[Records for this task]
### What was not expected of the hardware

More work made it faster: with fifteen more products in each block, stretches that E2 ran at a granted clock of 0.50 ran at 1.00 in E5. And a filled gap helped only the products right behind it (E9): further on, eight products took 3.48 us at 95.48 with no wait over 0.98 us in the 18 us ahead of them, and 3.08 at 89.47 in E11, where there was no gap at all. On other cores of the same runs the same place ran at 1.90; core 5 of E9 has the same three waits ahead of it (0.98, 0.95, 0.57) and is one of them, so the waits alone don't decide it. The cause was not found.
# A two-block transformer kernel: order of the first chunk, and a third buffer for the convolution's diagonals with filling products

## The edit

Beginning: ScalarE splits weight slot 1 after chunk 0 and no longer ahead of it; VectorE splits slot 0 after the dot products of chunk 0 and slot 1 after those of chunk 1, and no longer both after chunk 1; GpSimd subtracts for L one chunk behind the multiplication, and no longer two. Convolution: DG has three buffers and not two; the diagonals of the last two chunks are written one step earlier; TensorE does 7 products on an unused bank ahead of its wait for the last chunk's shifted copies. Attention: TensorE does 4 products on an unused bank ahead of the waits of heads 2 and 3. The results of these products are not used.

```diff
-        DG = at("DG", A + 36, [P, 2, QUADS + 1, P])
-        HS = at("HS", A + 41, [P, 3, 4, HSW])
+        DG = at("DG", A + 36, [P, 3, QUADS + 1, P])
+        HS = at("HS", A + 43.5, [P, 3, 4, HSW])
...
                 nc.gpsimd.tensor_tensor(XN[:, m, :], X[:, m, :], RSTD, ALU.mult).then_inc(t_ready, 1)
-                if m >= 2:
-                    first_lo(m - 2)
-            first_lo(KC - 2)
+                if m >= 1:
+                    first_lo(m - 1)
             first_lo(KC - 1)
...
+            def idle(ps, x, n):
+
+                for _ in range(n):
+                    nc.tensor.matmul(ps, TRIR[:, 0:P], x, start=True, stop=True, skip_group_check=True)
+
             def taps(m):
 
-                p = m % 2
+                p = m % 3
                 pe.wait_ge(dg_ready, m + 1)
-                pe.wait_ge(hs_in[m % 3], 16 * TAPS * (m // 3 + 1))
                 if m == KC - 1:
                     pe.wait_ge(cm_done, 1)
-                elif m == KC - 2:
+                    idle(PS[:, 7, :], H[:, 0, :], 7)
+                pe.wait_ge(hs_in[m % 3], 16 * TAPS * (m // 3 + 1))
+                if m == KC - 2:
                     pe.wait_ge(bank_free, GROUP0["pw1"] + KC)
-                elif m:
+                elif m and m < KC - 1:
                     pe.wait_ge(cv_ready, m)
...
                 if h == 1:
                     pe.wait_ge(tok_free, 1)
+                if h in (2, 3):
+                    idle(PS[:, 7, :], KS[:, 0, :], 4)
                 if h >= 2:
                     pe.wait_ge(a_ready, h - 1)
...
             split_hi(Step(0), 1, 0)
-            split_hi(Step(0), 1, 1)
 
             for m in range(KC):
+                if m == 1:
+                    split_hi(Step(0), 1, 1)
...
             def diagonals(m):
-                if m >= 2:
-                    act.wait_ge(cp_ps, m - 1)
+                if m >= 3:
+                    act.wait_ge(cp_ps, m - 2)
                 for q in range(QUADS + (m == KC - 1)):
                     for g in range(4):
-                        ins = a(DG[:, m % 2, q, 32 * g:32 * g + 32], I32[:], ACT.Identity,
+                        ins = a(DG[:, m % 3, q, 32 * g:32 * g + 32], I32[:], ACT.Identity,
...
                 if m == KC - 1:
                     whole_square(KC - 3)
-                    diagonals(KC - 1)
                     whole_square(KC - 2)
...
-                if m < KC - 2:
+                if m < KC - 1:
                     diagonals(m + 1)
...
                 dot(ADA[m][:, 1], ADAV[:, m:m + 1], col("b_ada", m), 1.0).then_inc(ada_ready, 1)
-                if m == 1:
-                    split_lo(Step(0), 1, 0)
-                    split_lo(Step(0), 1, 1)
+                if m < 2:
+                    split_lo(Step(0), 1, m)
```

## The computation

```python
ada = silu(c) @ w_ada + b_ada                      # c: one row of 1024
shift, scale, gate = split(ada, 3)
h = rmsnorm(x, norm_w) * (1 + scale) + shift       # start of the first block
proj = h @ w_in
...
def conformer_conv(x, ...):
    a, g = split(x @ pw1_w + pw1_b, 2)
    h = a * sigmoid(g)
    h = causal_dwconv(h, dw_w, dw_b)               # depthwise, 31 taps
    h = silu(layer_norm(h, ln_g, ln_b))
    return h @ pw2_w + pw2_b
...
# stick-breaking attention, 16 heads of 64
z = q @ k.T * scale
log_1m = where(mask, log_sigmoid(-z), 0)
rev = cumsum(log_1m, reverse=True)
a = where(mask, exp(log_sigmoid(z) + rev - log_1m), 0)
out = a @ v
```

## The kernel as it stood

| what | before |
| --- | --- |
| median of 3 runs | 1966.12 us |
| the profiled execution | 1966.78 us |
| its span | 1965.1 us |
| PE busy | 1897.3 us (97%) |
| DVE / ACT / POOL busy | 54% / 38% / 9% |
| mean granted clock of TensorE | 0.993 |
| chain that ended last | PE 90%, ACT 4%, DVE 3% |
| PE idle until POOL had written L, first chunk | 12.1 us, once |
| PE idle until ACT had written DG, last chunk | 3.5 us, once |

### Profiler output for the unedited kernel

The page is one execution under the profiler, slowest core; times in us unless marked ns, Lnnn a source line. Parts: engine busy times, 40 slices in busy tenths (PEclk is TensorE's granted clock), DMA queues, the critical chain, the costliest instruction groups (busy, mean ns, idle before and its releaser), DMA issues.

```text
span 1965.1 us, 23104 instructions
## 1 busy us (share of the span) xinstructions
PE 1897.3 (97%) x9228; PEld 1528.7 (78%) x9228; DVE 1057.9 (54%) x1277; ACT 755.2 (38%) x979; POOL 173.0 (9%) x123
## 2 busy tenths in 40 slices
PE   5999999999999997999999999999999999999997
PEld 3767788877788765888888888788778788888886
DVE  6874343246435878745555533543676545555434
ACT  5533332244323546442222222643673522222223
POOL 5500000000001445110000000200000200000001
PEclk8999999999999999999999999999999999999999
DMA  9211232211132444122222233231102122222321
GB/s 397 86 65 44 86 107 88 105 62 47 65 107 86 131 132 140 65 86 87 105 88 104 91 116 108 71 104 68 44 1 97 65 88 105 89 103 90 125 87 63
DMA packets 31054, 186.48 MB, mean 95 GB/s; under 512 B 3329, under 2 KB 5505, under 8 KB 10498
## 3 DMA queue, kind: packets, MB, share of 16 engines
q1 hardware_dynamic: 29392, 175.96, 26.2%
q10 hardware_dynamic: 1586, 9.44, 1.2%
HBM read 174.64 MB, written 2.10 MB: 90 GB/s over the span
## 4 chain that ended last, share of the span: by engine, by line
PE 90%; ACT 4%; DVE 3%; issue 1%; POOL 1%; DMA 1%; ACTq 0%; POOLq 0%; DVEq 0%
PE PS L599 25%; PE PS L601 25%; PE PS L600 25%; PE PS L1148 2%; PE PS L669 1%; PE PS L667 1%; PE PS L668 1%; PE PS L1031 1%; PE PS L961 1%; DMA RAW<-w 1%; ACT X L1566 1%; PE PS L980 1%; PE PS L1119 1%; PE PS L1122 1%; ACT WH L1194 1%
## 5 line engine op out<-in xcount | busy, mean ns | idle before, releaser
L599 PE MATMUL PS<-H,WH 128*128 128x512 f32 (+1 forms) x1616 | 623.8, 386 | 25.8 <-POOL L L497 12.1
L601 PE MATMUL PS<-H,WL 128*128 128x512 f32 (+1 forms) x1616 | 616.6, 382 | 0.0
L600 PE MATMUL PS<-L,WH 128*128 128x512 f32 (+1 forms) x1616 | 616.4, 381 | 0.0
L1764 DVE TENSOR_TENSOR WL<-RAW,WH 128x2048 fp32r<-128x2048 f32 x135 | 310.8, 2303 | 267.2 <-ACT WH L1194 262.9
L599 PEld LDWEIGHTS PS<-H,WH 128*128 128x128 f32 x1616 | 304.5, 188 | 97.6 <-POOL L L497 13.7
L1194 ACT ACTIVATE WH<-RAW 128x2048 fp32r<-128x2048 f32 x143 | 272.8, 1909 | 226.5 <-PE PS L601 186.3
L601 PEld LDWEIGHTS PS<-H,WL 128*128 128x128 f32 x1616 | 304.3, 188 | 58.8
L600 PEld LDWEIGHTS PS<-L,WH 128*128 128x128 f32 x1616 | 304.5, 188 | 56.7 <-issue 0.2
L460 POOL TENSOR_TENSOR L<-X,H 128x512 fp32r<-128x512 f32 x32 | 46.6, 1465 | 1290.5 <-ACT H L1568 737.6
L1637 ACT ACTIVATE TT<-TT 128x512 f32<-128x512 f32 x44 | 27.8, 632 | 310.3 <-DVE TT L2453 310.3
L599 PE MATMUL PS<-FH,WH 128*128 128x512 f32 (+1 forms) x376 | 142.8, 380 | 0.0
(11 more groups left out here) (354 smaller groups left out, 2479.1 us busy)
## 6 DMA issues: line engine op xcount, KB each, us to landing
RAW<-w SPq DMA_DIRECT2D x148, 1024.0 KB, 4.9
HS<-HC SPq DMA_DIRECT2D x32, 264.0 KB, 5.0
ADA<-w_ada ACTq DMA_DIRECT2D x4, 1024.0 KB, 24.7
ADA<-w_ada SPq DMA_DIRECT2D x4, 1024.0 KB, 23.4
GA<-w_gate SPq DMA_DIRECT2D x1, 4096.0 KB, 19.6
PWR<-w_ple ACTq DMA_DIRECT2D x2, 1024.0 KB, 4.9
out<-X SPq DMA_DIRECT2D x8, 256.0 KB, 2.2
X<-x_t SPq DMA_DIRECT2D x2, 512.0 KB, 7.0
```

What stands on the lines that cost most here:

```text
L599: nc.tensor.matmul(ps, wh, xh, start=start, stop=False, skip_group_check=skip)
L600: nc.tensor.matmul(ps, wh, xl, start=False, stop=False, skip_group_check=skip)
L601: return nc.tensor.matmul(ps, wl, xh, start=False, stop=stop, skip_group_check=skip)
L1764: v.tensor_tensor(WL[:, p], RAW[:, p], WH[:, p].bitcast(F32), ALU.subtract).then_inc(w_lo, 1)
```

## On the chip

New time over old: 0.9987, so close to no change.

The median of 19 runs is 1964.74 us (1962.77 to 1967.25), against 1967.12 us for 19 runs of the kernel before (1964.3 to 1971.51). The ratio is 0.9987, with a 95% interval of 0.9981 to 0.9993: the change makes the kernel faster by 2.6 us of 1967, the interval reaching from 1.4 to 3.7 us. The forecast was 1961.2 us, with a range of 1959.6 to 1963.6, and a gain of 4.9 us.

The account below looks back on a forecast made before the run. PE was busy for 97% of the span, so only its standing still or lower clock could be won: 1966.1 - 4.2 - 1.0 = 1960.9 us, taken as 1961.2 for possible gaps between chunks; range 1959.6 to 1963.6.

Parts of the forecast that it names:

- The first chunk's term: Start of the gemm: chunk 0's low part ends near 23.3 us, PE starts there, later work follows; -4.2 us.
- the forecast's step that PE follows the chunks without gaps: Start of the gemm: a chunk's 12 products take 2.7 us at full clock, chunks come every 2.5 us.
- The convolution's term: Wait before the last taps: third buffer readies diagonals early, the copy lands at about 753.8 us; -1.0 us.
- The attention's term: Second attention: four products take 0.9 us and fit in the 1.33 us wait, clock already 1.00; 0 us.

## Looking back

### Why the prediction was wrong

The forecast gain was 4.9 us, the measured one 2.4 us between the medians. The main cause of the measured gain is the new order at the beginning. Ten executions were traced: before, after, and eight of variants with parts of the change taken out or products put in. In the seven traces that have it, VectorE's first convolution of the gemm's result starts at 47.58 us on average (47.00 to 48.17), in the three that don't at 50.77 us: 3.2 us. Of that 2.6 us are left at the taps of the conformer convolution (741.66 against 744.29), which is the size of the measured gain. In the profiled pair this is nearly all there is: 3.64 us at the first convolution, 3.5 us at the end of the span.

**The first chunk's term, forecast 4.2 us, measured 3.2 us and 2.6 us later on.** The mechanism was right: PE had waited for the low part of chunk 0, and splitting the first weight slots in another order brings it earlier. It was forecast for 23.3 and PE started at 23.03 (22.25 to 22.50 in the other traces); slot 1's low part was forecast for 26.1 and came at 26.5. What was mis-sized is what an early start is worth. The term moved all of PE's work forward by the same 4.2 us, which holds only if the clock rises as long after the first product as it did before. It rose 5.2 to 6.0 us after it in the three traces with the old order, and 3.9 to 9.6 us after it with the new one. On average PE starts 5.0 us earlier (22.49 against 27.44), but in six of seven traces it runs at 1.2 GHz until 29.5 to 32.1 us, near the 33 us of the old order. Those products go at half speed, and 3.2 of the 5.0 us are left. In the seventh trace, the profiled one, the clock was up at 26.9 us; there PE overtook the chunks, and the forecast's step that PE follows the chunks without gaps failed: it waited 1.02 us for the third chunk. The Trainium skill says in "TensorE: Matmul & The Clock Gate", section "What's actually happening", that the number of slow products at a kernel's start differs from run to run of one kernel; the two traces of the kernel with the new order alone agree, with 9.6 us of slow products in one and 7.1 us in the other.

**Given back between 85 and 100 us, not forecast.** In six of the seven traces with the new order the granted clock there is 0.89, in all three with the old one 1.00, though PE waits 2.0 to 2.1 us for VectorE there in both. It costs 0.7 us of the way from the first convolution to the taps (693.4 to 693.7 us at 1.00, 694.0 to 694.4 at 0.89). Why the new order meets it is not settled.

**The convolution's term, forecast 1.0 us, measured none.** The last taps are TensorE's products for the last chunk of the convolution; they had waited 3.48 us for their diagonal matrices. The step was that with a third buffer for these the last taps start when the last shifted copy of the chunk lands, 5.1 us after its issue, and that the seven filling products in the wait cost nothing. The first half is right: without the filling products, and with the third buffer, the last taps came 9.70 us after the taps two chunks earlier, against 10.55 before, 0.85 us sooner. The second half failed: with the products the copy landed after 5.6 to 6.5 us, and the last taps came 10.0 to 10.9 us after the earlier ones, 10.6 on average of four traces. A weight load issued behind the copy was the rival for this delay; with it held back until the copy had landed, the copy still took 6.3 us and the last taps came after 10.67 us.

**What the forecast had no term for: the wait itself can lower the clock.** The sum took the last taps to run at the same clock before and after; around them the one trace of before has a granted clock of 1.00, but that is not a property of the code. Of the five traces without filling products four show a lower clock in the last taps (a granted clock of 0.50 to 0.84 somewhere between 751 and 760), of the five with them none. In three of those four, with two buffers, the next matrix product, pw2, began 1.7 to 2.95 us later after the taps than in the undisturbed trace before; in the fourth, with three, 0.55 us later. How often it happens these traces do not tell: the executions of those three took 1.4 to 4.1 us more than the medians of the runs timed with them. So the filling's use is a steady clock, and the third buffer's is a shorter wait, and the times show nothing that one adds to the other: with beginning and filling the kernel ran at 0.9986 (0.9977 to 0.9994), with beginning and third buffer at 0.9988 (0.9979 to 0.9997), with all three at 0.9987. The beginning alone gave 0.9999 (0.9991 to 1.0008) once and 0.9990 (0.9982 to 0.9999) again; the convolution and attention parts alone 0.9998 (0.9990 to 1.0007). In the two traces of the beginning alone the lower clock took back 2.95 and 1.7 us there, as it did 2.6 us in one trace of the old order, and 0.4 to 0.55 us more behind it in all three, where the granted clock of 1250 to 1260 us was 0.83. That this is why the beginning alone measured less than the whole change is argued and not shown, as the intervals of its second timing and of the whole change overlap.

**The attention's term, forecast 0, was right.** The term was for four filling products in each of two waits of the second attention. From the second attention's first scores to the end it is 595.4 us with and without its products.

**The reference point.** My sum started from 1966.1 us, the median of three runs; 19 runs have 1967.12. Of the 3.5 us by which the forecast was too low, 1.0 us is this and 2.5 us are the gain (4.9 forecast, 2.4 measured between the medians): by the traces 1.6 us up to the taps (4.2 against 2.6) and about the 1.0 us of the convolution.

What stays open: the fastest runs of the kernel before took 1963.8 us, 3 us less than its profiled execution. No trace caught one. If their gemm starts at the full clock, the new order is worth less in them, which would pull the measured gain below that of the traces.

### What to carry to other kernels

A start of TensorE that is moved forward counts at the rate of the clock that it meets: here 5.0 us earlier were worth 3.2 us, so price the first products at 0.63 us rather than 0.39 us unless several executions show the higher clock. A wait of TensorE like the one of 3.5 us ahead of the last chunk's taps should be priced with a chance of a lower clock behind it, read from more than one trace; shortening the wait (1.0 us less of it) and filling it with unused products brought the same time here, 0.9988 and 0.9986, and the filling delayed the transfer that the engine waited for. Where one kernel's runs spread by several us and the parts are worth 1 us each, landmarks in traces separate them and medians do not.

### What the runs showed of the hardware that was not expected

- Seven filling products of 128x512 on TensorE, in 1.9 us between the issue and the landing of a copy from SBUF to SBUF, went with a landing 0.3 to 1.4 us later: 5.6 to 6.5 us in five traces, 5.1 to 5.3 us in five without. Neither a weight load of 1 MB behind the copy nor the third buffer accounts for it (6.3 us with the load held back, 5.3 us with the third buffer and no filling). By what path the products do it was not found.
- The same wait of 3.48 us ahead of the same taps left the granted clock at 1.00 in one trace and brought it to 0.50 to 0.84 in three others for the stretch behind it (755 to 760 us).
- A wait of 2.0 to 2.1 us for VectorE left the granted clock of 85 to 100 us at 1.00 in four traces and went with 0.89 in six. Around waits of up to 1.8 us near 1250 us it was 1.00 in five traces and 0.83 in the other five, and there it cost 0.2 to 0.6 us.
[/Records for this task]
Exercise goal ::
For the entries above, give only the number of lines that contain the word "share".

Exercise output ::
3